#### WORK ORDER:
Isolate every line in the data with the string "WBLK" and copy it.

#### INPUT DATA:
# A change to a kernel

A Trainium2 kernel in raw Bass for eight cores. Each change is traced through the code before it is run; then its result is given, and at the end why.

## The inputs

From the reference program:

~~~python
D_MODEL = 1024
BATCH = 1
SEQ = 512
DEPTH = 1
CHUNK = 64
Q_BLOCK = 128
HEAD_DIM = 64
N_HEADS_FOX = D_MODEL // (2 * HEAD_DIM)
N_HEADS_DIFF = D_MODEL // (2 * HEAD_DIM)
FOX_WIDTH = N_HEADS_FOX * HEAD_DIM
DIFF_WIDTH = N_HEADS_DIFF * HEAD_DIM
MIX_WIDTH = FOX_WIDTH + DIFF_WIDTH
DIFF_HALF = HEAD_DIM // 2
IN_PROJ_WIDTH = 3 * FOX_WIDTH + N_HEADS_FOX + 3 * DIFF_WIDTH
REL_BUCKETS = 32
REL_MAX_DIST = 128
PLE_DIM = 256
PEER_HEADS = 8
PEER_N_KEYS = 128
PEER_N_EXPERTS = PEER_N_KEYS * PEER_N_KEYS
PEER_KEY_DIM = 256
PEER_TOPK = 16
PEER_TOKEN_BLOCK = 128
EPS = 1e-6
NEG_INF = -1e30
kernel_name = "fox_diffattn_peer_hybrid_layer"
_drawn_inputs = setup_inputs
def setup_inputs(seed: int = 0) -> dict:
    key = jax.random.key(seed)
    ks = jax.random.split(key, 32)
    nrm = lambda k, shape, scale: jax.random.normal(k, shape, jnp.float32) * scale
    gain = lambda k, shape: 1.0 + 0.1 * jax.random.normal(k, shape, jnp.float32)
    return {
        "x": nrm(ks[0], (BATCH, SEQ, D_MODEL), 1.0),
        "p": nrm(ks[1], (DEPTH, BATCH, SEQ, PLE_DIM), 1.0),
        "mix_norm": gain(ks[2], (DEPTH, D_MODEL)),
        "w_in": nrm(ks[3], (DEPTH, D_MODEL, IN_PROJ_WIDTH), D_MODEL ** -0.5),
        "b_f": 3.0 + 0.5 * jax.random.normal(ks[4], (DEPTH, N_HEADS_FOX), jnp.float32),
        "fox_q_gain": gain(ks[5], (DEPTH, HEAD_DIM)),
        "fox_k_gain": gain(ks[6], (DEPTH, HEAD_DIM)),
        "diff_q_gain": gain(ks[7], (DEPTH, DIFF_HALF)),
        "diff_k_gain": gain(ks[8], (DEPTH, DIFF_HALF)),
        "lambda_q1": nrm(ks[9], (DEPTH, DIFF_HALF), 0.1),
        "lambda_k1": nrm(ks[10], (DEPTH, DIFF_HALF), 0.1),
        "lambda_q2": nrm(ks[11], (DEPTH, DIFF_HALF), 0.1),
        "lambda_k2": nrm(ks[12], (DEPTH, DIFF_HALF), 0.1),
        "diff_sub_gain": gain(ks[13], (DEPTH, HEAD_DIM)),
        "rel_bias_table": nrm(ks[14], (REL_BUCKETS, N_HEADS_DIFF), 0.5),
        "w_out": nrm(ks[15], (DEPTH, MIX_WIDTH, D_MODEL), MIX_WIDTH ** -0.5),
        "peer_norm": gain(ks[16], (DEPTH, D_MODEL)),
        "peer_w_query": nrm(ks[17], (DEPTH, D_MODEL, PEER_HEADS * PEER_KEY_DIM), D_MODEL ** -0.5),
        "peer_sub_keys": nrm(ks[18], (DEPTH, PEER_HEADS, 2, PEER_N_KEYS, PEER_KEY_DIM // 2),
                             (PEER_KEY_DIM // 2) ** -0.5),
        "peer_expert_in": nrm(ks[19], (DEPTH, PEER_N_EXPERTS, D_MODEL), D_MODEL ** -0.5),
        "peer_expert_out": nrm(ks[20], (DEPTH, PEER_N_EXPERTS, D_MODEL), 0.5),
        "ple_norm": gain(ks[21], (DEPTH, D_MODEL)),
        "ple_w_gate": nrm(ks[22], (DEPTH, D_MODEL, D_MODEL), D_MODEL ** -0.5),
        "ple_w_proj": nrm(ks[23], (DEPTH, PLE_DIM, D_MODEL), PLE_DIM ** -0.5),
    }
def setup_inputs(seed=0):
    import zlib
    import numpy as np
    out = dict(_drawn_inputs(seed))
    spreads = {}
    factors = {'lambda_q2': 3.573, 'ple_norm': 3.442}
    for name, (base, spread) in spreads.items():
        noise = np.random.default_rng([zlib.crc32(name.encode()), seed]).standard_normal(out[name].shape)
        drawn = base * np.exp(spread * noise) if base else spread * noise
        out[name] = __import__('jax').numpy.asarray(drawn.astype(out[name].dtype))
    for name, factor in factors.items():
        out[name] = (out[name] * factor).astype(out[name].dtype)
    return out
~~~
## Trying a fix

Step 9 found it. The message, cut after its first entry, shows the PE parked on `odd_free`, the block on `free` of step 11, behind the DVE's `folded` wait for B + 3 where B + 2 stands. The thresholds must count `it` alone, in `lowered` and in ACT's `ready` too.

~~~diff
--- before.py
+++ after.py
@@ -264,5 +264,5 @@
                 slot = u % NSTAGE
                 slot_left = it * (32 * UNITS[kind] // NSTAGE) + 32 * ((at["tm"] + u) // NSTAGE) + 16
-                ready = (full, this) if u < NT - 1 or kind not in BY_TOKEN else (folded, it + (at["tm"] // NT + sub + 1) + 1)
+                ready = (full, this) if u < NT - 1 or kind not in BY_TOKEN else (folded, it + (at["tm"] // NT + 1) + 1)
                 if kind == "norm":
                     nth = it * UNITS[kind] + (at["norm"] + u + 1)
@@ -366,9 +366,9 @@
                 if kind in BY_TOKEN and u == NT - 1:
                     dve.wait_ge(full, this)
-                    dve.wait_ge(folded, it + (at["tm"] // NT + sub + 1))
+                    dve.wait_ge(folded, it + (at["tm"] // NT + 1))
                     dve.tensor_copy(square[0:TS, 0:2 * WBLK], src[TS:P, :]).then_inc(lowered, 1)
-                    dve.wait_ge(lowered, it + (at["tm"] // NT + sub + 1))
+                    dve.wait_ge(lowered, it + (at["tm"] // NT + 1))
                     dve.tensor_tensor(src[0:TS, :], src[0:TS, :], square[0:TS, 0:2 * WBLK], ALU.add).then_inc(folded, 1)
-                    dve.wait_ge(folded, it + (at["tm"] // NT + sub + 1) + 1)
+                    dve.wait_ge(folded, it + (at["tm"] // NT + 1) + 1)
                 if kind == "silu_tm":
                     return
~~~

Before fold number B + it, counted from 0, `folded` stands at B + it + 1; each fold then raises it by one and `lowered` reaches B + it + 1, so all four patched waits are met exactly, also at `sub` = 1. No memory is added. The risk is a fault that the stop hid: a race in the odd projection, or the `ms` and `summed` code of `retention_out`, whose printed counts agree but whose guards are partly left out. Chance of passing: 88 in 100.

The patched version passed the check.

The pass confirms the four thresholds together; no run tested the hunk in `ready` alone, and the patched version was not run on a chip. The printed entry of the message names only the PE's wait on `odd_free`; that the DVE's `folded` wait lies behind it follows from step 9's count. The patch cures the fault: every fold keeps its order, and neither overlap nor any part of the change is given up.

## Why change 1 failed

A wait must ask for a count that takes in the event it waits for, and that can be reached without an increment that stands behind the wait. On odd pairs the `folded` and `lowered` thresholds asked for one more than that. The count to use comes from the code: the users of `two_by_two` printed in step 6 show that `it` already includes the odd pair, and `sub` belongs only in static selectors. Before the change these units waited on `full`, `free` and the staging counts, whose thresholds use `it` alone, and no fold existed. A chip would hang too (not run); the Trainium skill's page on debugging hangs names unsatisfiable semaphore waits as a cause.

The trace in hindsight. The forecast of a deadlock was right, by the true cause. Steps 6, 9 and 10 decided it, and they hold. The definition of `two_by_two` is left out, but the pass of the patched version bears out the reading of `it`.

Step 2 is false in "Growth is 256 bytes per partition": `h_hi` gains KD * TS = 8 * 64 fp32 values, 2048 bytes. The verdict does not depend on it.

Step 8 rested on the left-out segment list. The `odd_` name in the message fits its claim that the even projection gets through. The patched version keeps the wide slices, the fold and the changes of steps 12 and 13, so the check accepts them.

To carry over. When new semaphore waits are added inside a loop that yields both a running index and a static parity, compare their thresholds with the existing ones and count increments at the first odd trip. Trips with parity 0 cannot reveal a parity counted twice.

#### EXERCISE SOLUTION:
                     dve.tensor_copy(square[0:TS, 0:2 * WBLK], src[TS:P, :]).then_inc(lowered, 1)
                     dve.tensor_tensor(src[0:TS, :], src[0:TS, :], square[0:TS, 0:2 * WBLK], ALU.add).then_inc(folded, 1)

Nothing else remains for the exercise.